→ What is required
Given the material below, return only the lines starting at the line with "1. The hunks in order." and ending at the line with "by default it", exactly as they appear.

→ Input
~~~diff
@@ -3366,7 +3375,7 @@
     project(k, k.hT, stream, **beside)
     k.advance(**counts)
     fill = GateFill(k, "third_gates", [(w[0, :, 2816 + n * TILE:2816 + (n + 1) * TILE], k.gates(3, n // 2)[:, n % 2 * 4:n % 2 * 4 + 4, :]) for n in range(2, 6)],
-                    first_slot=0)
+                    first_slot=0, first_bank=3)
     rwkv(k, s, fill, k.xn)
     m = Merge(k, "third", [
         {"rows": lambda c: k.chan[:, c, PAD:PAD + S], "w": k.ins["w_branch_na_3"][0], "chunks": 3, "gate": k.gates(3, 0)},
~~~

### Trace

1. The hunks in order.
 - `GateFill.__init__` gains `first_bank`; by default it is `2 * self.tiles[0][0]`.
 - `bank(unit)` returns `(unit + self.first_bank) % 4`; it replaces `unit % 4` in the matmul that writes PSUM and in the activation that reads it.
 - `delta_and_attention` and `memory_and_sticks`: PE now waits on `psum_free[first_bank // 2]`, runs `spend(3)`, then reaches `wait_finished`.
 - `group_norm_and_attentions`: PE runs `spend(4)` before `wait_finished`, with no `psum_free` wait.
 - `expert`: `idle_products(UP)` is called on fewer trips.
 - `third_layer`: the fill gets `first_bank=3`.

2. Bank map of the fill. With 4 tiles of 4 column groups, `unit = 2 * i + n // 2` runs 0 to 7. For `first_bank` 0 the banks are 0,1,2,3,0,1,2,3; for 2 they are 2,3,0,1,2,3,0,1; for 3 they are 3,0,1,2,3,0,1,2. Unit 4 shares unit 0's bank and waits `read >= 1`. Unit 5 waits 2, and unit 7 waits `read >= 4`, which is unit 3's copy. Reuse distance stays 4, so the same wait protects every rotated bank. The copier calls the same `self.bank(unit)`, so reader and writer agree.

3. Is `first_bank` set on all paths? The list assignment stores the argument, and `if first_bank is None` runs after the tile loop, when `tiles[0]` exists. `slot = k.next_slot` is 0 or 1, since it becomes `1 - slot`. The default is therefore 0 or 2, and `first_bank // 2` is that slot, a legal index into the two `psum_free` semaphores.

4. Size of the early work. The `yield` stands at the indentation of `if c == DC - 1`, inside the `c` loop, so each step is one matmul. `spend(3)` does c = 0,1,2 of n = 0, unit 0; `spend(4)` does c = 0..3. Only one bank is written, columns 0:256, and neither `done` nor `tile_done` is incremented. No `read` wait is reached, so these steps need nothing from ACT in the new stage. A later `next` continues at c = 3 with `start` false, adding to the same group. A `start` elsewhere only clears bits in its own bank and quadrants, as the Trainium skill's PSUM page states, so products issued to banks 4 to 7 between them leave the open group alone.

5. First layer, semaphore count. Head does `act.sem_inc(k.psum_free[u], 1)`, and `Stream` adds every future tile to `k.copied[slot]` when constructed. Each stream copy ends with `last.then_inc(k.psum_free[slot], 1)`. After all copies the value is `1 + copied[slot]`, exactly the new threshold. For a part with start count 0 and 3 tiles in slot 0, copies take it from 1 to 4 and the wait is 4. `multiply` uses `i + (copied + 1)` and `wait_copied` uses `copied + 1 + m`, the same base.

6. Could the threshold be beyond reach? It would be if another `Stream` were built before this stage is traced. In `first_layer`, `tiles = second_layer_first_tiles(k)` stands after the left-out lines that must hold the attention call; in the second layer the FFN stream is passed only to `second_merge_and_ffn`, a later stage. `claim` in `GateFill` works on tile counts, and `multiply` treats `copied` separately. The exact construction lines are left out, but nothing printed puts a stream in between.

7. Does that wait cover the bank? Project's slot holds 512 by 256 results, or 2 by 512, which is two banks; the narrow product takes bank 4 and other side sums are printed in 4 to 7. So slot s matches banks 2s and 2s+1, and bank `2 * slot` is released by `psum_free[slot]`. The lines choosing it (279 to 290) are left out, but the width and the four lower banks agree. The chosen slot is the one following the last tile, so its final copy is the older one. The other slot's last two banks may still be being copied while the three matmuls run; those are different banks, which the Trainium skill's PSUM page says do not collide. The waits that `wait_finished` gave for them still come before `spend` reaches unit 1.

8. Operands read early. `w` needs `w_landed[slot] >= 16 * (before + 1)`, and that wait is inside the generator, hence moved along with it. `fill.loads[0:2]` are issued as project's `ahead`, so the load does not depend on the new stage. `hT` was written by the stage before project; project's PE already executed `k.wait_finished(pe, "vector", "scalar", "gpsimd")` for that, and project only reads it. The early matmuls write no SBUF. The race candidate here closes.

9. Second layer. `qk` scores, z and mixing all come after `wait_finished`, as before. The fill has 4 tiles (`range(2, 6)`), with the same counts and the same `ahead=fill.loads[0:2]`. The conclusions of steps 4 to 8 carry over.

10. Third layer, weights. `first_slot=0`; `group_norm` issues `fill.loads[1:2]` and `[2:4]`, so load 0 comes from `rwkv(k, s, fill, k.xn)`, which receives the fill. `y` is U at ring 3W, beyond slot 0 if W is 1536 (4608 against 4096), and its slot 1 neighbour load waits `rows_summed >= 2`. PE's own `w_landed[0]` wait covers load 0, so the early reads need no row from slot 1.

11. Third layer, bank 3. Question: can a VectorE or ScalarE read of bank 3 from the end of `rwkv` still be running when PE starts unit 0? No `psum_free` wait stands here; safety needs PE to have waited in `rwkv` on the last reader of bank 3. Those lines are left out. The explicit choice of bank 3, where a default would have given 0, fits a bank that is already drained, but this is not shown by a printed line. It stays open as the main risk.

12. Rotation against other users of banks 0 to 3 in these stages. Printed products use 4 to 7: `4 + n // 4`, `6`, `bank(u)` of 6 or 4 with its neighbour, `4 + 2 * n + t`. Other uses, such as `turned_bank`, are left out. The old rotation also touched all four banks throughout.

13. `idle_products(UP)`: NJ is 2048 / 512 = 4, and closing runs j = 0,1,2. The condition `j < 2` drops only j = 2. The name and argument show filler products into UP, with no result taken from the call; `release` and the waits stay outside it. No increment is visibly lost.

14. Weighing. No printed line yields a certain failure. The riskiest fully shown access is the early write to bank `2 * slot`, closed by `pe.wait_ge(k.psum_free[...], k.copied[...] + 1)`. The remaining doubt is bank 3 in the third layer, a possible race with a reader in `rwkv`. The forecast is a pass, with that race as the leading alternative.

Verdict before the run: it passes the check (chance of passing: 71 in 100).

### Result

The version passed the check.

* * *

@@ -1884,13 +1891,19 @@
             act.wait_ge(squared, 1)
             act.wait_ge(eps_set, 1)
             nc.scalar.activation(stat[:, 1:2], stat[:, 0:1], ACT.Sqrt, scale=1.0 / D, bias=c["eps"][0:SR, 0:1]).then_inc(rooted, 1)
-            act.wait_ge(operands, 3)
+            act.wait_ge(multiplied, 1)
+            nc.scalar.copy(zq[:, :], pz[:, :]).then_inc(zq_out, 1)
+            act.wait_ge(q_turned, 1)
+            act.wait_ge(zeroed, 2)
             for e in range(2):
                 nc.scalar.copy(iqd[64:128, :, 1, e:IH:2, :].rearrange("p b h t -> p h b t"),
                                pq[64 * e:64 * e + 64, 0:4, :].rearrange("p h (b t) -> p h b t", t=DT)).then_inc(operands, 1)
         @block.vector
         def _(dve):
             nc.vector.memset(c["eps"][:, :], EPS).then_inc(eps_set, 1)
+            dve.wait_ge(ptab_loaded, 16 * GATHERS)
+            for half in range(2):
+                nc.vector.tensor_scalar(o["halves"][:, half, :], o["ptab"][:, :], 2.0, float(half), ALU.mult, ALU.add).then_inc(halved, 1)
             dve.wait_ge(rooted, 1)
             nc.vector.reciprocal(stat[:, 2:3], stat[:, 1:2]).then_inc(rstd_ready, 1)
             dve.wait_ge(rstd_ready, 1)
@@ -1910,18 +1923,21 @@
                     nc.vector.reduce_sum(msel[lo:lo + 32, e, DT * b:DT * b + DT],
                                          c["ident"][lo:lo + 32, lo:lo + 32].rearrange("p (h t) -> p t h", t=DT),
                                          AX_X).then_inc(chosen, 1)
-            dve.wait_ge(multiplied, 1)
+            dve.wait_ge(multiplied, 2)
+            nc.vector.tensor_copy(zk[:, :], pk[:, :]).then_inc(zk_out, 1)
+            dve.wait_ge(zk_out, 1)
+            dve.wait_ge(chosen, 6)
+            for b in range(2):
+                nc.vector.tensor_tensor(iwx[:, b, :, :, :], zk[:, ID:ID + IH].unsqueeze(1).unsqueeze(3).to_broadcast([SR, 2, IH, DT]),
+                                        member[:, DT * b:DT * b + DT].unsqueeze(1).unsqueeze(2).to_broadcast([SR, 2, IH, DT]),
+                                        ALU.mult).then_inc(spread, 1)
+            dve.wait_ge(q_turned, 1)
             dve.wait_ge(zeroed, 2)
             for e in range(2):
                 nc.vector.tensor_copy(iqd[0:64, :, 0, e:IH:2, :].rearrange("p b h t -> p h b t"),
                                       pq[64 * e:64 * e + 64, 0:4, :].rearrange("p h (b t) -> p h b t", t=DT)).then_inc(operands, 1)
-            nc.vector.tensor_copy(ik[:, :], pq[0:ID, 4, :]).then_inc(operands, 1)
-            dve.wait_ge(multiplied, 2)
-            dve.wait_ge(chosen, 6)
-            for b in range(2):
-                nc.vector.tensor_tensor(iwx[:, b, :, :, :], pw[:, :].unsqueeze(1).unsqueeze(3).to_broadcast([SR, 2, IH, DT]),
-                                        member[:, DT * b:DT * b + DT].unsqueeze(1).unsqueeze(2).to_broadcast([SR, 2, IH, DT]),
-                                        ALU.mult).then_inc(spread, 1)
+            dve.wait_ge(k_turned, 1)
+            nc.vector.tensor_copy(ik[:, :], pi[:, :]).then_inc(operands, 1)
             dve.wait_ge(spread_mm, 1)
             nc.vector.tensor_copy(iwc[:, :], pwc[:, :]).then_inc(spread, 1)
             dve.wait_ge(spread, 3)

→ Reply to the exercise
1. The hunks in order.
 - `GateFill.__init__` gains `first_bank`; by default it is `2 * self.tiles[0][0]`.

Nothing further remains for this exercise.